[Data entries]
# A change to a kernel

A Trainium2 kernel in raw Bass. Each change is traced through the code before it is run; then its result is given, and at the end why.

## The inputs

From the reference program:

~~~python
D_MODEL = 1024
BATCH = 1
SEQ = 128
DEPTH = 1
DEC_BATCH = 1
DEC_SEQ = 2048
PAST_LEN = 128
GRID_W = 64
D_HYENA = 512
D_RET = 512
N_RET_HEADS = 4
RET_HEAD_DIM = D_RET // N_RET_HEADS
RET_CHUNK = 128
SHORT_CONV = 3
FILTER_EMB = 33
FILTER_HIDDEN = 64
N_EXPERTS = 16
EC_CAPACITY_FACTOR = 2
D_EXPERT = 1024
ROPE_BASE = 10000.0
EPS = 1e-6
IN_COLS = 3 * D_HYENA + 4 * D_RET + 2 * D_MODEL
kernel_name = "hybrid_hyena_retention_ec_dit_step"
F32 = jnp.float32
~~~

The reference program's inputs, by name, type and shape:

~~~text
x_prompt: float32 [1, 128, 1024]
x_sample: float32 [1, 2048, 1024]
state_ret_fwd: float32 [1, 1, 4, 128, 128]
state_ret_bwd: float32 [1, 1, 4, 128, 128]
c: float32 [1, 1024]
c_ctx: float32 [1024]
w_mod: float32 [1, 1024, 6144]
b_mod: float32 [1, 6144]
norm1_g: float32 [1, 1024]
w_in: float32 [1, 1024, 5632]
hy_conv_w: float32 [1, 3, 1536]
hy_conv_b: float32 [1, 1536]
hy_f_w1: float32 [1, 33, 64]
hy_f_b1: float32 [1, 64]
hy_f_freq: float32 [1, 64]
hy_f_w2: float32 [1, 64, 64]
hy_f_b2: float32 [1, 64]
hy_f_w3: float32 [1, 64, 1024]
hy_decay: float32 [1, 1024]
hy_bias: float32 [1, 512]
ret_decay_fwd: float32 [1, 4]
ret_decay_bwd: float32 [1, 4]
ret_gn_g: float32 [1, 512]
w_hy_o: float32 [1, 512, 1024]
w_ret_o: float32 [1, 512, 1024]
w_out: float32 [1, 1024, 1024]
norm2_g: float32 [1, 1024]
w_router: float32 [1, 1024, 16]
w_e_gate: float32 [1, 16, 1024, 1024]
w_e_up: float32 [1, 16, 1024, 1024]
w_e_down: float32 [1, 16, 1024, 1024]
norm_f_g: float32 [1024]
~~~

### ACTION ITEM:
Write each line of the data down again exactly as it reads.

### ANSWER TO THIS TASK:
# A change to a kernel

A Trainium2 kernel in raw Bass. Each change is traced through the code before it is run; then its result is given, and at the end why.

## The inputs

From the reference program:

~~~python
D_MODEL = 1024
BATCH = 1
SEQ = 128
DEPTH = 1
DEC_BATCH = 1
DEC_SEQ = 2048
PAST_LEN = 128
GRID_W = 64
D_HYENA = 512
D_RET = 512
N_RET_HEADS = 4
RET_HEAD_DIM = D_RET // N_RET_HEADS
RET_CHUNK = 128
SHORT_CONV = 3
FILTER_EMB = 33
FILTER_HIDDEN = 64
N_EXPERTS = 16
EC_CAPACITY_FACTOR = 2
D_EXPERT = 1024
ROPE_BASE = 10000.0
EPS = 1e-6
IN_COLS = 3 * D_HYENA + 4 * D_RET + 2 * D_MODEL
kernel_name = "hybrid_hyena_retention_ec_dit_step"
F32 = jnp.float32
~~~

The reference program's inputs, by name, type and shape:

~~~text
x_prompt: float32 [1, 128, 1024]
x_sample: float32 [1, 2048, 1024]
state_ret_fwd: float32 [1, 1, 4, 128, 128]
state_ret_bwd: float32 [1, 1, 4, 128, 128]
c: float32 [1, 1024]
c_ctx: float32 [1024]
w_mod: float32 [1, 1024, 6144]
b_mod: float32 [1, 6144]
norm1_g: float32 [1, 1024]
w_in: float32 [1, 1024, 5632]
hy_conv_w: float32 [1, 3, 1536]
hy_conv_b: float32 [1, 1536]
hy_f_w1: float32 [1, 33, 64]
hy_f_b1: float32 [1, 64]
hy_f_freq: float32 [1, 64]
hy_f_w2: float32 [1, 64, 64]
hy_f_b2: float32 [1, 64]
hy_f_w3: float32 [1, 64, 1024]
hy_decay: float32 [1, 1024]
hy_bias: float32 [1, 512]
ret_decay_fwd: float32 [1, 4]
ret_decay_bwd: float32 [1, 4]
ret_gn_g: float32 [1, 512]
w_hy_o: float32 [1, 512, 1024]
w_ret_o: float32 [1, 512, 1024]
w_out: float32 [1, 1024, 1024]
norm2_g: float32 [1, 1024]
w_router: float32 [1, 1024, 16]
w_e_gate: float32 [1, 16, 1024, 1024]
w_e_up: float32 [1, 16, 1024, 1024]
w_e_down: float32 [1, 16, 1024, 1024]
norm_f_g: float32 [1024]
~~~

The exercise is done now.